> Task material:
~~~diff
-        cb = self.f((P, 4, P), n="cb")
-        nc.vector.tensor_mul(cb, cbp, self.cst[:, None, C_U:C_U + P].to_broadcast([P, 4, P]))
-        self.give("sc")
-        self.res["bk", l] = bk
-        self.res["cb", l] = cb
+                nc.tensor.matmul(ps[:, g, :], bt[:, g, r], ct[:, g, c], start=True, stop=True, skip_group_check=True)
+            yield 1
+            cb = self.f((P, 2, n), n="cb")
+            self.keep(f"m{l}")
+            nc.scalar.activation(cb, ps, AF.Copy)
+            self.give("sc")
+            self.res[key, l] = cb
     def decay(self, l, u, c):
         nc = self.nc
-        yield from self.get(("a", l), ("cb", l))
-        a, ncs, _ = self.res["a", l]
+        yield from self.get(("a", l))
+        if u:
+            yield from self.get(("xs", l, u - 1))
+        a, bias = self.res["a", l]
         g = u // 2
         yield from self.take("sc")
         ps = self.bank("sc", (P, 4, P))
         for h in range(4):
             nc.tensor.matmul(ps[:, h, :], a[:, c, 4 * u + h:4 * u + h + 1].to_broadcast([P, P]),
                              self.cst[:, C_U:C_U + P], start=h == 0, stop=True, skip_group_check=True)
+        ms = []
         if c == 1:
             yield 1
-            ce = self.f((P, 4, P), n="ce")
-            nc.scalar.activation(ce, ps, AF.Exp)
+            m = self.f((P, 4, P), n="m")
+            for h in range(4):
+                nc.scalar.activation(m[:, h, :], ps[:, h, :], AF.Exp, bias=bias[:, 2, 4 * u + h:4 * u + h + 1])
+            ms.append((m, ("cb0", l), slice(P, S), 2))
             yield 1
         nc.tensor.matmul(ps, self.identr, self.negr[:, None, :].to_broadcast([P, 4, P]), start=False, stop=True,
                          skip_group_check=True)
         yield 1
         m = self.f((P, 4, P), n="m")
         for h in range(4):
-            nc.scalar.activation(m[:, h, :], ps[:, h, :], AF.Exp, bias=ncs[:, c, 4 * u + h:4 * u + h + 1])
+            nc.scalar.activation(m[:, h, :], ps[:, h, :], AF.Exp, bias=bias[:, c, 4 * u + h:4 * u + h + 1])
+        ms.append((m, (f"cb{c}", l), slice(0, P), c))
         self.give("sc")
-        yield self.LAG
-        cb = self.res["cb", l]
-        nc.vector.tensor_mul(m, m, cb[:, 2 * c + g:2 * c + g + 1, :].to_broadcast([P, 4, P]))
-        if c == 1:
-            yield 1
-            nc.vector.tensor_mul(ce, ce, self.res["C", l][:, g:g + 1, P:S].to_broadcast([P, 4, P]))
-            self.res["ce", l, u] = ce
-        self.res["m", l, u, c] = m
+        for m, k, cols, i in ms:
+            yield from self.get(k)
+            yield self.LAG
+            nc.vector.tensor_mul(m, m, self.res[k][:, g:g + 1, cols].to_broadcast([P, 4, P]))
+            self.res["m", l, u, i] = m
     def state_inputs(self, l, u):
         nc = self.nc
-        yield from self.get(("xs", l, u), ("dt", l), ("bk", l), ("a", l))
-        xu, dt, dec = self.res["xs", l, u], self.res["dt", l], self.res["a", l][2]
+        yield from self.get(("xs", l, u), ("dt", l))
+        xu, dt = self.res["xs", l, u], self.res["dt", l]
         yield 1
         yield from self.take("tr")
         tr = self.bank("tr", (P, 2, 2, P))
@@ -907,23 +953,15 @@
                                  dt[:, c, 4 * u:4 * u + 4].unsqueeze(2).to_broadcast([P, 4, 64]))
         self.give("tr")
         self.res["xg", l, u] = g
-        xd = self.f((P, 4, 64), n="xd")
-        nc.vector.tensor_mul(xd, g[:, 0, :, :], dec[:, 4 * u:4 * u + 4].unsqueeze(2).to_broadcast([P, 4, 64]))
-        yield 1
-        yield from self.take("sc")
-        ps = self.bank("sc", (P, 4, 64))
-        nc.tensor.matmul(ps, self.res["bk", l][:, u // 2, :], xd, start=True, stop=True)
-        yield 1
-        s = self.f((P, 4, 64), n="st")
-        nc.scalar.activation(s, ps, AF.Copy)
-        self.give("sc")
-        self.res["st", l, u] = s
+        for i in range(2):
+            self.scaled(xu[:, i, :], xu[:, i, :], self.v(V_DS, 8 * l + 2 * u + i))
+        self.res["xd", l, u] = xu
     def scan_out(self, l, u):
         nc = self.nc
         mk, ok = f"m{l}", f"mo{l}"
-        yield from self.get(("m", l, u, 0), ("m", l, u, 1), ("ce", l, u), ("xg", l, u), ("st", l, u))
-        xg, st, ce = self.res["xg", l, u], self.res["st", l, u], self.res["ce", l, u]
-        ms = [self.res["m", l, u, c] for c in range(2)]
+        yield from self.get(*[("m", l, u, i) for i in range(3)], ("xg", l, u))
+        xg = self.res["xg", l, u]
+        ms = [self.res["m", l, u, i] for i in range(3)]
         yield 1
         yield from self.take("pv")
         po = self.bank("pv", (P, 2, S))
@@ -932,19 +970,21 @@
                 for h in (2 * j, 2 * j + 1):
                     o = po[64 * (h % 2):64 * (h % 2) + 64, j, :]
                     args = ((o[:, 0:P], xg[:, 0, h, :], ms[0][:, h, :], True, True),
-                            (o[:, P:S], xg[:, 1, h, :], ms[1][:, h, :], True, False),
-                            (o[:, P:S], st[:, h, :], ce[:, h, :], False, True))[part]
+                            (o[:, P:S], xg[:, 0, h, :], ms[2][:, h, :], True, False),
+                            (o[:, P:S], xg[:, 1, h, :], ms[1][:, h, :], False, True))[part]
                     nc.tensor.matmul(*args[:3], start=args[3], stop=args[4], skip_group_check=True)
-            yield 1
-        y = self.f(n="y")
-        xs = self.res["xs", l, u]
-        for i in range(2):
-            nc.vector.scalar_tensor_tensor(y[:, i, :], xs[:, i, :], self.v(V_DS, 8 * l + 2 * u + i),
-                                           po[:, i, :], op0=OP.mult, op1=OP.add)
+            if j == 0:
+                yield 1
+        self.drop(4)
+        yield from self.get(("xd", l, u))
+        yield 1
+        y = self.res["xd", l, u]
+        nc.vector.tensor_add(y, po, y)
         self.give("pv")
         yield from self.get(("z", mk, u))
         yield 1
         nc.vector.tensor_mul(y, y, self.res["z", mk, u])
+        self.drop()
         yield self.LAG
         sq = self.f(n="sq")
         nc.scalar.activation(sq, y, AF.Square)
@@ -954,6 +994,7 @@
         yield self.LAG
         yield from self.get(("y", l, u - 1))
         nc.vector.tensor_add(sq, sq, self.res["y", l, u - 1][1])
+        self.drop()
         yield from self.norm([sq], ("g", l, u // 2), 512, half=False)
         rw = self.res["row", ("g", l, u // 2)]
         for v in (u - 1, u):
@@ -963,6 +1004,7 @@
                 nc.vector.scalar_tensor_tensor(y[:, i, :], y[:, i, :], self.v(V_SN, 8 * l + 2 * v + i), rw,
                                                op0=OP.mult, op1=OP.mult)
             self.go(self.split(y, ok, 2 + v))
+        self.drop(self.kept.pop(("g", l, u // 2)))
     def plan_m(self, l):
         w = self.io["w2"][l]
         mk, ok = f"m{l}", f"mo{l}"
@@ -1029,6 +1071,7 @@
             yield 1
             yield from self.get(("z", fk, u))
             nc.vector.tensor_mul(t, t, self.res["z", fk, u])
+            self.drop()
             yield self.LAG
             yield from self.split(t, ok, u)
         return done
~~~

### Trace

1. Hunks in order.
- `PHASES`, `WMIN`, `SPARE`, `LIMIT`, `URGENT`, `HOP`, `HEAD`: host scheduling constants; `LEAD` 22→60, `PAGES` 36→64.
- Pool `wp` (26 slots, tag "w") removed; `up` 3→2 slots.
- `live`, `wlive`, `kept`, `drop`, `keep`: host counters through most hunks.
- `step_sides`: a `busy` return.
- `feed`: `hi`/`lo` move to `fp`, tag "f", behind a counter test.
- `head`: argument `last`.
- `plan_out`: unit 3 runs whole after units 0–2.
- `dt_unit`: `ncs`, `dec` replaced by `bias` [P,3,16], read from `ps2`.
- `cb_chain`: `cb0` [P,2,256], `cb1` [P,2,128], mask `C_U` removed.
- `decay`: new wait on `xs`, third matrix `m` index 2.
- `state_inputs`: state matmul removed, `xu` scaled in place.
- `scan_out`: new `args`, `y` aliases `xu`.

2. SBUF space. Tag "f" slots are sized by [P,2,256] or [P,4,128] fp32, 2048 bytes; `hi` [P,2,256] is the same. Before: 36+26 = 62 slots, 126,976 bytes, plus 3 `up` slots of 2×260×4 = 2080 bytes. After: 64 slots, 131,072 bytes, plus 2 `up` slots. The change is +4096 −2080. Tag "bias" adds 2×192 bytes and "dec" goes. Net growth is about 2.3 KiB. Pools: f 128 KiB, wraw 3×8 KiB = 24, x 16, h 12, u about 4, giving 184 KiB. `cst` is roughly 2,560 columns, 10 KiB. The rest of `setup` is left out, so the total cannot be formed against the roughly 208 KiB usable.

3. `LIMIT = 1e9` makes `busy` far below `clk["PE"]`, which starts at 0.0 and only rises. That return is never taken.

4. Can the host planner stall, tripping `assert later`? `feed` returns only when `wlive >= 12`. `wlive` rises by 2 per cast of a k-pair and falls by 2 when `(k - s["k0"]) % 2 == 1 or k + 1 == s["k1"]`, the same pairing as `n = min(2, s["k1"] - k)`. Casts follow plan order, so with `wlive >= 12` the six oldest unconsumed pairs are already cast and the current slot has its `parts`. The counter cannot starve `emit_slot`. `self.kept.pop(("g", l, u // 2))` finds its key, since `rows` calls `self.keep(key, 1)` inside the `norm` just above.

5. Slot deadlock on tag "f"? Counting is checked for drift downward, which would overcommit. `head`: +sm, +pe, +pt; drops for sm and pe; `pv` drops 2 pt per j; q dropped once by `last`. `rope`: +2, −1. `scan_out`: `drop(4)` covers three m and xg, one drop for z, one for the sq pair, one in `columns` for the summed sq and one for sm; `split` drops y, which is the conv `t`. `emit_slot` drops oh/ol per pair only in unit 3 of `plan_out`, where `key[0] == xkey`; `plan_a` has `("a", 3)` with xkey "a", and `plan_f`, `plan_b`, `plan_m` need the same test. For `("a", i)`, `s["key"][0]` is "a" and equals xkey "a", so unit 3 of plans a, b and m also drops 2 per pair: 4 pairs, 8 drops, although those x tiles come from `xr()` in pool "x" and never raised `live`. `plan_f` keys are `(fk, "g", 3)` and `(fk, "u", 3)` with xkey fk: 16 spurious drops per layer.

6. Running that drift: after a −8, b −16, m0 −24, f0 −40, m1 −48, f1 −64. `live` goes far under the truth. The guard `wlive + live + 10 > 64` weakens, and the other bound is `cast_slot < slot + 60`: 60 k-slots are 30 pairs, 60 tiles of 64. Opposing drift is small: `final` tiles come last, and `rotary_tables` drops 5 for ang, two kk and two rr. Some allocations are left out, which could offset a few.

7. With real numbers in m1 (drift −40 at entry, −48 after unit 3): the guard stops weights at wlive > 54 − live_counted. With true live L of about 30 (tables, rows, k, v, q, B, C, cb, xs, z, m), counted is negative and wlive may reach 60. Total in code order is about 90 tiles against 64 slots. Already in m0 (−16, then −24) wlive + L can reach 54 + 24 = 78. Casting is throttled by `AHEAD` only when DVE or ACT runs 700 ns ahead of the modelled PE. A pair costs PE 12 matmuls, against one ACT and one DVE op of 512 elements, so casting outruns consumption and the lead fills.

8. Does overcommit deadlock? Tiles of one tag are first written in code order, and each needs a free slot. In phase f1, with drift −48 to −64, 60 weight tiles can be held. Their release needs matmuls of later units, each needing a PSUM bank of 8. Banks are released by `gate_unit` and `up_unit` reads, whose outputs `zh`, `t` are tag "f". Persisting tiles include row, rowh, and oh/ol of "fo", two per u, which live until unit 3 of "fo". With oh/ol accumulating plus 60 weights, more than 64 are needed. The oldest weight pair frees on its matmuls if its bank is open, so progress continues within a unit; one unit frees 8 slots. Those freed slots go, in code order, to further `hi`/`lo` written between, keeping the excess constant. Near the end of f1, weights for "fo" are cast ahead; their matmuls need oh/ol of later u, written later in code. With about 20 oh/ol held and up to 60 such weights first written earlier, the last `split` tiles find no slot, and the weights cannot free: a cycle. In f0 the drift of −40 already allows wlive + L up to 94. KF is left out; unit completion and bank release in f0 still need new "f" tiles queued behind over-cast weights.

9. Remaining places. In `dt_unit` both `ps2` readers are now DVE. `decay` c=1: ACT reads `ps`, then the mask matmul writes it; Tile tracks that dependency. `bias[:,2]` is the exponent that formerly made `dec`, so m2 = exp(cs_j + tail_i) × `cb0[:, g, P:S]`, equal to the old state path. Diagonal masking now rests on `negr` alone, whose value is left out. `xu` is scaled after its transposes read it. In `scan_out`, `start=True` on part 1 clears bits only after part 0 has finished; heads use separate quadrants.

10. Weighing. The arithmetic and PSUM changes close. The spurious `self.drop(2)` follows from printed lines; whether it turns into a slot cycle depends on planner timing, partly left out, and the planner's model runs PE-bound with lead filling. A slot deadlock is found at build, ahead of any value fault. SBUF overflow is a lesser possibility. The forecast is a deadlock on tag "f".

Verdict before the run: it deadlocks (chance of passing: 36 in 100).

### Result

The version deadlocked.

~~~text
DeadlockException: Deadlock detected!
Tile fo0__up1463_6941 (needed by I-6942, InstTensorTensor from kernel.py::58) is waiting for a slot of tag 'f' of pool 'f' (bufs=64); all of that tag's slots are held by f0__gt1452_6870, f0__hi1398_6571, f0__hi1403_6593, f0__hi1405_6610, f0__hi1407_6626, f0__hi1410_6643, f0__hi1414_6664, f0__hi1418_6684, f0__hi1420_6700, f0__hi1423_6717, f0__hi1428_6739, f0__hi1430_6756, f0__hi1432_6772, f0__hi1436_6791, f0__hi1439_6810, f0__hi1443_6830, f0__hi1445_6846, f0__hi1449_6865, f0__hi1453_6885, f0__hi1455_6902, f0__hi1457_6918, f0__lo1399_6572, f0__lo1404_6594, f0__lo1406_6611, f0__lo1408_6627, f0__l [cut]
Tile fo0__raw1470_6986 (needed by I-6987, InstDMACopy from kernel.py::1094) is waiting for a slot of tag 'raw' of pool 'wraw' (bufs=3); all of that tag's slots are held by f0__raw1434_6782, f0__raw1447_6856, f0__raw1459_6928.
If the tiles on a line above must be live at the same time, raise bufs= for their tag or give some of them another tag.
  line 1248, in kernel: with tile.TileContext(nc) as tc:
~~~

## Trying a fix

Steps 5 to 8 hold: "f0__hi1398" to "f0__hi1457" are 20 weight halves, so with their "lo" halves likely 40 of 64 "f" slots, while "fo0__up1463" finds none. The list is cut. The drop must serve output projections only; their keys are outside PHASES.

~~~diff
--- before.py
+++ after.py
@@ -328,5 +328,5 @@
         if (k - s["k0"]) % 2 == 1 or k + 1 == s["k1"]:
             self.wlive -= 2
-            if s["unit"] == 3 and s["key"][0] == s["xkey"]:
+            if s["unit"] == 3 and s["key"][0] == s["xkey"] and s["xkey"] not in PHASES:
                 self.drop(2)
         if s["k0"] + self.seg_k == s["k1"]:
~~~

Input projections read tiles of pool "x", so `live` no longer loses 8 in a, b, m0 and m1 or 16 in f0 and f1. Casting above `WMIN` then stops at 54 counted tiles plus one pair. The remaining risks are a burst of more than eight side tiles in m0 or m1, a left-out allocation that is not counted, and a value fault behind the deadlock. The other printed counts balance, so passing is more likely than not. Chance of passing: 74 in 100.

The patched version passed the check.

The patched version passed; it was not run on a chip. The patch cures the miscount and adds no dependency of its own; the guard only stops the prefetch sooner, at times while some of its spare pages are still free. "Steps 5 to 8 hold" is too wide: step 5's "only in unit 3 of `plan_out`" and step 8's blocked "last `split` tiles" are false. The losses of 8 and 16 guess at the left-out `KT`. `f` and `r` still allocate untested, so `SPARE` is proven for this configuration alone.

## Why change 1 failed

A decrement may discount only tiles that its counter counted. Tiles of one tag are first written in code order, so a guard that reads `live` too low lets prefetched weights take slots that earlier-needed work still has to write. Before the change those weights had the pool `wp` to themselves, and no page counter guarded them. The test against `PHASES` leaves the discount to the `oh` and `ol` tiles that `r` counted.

> Your instructions: Select every line in the material above where the string "kernel" occurs, and copy it.

> Solution below:
Tile fo0__up1463_6941 (needed by I-6942, InstTensorTensor from kernel.py::58) is waiting for a slot of tag 'f' of pool 'f' (bufs=64); all of that tag's slots are held by f0__gt1452_6870, f0__hi1398_6571, f0__hi1403_6593, f0__hi1405_6610, f0__hi1407_6626, f0__hi1410_6643, f0__hi1414_6664, f0__hi1418_6684, f0__hi1420_6700, f0__hi1423_6717, f0__hi1428_6739, f0__hi1430_6756, f0__hi1432_6772, f0__hi1436_6791, f0__hi1439_6810, f0__hi1443_6830, f0__hi1445_6846, f0__hi1449_6865, f0__hi1453_6885, f0__hi1455_6902, f0__hi1457_6918, f0__lo1399_6572, f0__lo1404_6594, f0__lo1406_6611, f0__lo1408_6627, f0__l [cut]
Tile fo0__raw1470_6986 (needed by I-6987, InstDMACopy from kernel.py::1094) is waiting for a slot of tag 'raw' of pool 'wraw' (bufs=3); all of that tag's slots are held by f0__raw1434_6782, f0__raw1447_6856, f0__raw1459_6928.
  line 1248, in kernel: with tile.TileContext(nc) as tc:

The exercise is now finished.